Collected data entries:

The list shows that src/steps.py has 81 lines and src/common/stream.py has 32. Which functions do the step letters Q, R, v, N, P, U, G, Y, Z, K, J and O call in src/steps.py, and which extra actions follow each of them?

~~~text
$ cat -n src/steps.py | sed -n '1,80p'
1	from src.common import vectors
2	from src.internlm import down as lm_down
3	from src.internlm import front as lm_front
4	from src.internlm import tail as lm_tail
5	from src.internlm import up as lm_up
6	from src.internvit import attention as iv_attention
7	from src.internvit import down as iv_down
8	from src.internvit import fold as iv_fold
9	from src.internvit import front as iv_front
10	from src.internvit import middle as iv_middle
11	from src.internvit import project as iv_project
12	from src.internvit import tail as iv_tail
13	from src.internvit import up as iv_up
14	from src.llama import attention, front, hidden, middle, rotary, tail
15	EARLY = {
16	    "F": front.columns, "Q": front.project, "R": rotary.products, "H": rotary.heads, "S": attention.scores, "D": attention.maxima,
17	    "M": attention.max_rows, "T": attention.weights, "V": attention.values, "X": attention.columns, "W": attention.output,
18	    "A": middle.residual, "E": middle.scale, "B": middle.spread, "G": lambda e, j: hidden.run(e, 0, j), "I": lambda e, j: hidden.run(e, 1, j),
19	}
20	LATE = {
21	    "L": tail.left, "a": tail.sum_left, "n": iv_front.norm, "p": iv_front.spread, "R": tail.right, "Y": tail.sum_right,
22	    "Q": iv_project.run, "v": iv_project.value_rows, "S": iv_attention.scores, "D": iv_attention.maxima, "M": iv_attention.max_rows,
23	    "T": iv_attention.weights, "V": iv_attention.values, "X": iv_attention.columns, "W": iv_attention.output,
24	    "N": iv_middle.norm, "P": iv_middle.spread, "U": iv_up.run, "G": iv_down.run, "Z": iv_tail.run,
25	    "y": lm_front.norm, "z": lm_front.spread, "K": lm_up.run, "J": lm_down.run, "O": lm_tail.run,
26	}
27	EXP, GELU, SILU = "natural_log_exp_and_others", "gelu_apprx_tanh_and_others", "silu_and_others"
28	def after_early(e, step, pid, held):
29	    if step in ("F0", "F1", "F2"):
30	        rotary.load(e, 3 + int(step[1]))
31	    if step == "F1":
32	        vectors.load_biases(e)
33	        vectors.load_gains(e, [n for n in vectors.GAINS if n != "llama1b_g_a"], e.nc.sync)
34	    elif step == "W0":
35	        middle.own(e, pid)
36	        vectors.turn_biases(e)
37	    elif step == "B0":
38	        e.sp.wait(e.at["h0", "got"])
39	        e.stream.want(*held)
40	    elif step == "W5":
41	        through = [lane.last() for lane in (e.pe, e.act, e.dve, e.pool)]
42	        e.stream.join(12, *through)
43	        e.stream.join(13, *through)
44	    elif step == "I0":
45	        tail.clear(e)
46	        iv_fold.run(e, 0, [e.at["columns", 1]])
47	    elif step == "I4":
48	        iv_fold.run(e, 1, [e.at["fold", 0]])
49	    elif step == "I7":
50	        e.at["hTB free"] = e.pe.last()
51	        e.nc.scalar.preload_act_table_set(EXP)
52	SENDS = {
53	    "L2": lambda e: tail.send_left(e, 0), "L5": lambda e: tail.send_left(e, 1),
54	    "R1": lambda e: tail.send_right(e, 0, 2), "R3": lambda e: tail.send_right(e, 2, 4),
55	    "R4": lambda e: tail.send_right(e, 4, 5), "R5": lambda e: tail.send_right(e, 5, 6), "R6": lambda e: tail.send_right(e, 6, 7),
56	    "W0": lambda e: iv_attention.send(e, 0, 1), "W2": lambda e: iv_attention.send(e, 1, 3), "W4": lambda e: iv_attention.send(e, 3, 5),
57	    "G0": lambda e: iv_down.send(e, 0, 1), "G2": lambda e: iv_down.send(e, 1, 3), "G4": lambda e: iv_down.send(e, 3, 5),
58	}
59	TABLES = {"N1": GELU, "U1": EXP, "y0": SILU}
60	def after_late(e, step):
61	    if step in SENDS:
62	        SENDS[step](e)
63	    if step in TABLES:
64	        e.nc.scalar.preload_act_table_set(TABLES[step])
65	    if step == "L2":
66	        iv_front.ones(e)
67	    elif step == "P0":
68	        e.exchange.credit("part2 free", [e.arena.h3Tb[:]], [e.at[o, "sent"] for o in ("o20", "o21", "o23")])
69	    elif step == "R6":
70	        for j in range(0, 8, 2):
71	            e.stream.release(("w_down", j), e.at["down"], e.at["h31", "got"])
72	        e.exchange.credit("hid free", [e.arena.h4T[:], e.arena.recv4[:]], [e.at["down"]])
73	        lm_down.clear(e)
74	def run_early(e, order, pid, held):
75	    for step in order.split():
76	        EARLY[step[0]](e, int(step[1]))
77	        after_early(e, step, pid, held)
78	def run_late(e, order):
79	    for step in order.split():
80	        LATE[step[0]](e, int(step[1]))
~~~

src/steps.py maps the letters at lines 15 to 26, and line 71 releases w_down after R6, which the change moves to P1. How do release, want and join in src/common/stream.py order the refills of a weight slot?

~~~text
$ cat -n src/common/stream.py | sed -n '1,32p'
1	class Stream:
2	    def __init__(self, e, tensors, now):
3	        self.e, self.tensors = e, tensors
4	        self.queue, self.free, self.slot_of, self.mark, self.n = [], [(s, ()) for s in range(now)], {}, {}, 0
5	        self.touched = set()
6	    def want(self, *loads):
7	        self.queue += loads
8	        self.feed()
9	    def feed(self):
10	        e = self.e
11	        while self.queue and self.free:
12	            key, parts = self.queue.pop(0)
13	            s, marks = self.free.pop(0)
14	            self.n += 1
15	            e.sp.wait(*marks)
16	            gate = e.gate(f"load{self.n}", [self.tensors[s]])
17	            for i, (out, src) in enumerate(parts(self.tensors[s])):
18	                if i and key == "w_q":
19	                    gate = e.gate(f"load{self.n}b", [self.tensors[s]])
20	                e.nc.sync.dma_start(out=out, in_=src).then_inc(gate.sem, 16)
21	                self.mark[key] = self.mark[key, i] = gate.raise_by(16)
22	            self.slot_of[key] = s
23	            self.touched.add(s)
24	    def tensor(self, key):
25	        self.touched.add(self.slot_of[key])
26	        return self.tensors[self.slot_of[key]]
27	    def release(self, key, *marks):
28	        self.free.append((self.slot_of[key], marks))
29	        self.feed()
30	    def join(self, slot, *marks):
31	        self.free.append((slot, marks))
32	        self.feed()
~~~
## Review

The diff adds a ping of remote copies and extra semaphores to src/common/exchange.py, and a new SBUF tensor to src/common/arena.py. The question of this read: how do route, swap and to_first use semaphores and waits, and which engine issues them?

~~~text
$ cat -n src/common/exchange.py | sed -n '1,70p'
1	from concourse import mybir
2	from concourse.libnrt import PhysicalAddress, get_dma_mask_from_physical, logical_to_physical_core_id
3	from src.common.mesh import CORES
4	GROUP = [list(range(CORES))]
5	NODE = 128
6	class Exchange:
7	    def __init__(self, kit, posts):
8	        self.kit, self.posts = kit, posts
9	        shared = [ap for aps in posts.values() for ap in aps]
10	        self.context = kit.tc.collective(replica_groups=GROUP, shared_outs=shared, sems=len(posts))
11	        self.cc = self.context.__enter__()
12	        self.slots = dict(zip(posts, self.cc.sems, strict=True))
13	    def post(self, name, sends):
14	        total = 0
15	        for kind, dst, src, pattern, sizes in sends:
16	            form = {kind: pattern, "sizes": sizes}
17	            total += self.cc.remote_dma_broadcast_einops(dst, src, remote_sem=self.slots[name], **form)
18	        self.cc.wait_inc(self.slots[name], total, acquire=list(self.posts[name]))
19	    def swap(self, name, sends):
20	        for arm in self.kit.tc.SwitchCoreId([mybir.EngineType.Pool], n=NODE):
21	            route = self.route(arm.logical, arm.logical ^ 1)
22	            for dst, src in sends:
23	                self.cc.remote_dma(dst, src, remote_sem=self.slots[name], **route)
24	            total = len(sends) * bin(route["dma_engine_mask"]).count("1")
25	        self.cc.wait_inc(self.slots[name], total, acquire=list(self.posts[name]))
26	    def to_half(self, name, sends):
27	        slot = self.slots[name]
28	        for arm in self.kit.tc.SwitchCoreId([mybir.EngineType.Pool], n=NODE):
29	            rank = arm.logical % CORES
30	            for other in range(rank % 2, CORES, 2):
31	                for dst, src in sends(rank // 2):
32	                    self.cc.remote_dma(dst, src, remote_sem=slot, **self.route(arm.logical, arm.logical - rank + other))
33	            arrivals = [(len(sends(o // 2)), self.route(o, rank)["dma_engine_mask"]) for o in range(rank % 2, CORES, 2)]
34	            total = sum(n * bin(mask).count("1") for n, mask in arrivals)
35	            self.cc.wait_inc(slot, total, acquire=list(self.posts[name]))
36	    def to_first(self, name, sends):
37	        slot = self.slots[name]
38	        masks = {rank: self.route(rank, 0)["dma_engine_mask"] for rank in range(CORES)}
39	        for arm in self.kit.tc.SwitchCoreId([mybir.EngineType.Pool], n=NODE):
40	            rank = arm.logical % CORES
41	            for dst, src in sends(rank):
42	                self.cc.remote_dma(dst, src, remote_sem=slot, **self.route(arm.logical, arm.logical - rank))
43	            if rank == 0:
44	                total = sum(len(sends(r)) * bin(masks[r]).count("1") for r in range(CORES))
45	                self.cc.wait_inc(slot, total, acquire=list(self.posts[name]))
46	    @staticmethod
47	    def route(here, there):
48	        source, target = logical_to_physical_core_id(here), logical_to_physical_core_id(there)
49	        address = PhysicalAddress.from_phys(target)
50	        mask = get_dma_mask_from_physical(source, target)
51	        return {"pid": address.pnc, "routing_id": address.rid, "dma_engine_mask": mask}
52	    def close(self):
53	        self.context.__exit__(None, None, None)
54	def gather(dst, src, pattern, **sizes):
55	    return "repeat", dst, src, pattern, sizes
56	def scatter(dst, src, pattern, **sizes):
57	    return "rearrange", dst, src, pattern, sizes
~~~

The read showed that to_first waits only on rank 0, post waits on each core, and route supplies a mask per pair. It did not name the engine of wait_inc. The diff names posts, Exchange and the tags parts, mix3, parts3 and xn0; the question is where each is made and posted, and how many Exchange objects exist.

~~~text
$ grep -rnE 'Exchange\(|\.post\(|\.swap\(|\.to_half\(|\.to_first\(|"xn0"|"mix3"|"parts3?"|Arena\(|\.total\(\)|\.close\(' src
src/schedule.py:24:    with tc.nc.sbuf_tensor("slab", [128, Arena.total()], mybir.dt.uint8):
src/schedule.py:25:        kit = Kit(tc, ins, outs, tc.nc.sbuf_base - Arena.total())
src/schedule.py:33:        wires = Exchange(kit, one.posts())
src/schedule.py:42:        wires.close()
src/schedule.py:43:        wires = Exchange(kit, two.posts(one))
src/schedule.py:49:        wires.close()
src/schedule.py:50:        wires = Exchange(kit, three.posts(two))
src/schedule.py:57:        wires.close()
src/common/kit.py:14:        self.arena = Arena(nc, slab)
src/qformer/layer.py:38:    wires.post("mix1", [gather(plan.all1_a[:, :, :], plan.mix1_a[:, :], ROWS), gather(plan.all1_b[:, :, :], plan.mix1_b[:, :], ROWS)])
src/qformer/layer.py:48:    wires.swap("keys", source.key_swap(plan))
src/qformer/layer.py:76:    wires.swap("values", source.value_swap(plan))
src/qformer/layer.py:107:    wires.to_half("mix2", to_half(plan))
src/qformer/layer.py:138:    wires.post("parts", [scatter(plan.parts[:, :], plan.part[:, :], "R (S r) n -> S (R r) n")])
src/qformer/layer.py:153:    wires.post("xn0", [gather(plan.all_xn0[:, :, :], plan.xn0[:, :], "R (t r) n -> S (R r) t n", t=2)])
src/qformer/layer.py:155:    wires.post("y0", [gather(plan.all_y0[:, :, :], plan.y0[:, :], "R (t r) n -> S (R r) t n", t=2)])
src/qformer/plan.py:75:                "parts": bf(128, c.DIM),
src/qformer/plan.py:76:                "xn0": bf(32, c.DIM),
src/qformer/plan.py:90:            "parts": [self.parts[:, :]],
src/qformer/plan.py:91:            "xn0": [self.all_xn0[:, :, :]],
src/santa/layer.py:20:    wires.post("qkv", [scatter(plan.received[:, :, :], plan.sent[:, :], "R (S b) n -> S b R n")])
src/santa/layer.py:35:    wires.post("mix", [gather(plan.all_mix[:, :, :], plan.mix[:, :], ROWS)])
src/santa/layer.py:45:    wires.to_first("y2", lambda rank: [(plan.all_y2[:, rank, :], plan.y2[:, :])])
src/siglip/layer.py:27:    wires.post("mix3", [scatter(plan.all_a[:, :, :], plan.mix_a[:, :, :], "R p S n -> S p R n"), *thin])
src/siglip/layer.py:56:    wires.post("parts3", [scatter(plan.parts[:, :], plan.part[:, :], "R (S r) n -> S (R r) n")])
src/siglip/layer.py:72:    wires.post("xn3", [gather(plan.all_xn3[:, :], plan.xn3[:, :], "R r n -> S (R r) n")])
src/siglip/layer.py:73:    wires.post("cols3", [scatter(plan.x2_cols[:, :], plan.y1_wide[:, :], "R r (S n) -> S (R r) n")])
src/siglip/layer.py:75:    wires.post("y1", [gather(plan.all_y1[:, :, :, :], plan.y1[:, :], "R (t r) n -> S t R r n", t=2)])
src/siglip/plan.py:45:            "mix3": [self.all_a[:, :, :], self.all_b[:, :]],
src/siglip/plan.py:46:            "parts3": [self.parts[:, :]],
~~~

» **REQUIRED ACTION**
Exact duplication is required for the lines above, from the line that contains "wires = Exchange(kit, one.posts())" to the line that contains "self.arena = Arena(nc, slab)", inclusive; omit all others.

» **RESULT FOR THIS TASK**
src/schedule.py:33:        wires = Exchange(kit, one.posts())
src/schedule.py:42:        wires.close()
src/schedule.py:43:        wires = Exchange(kit, two.posts(one))
src/schedule.py:49:        wires.close()
src/schedule.py:50:        wires = Exchange(kit, three.posts(two))
src/schedule.py:57:        wires.close()
src/common/kit.py:14:        self.arena = Arena(nc, slab)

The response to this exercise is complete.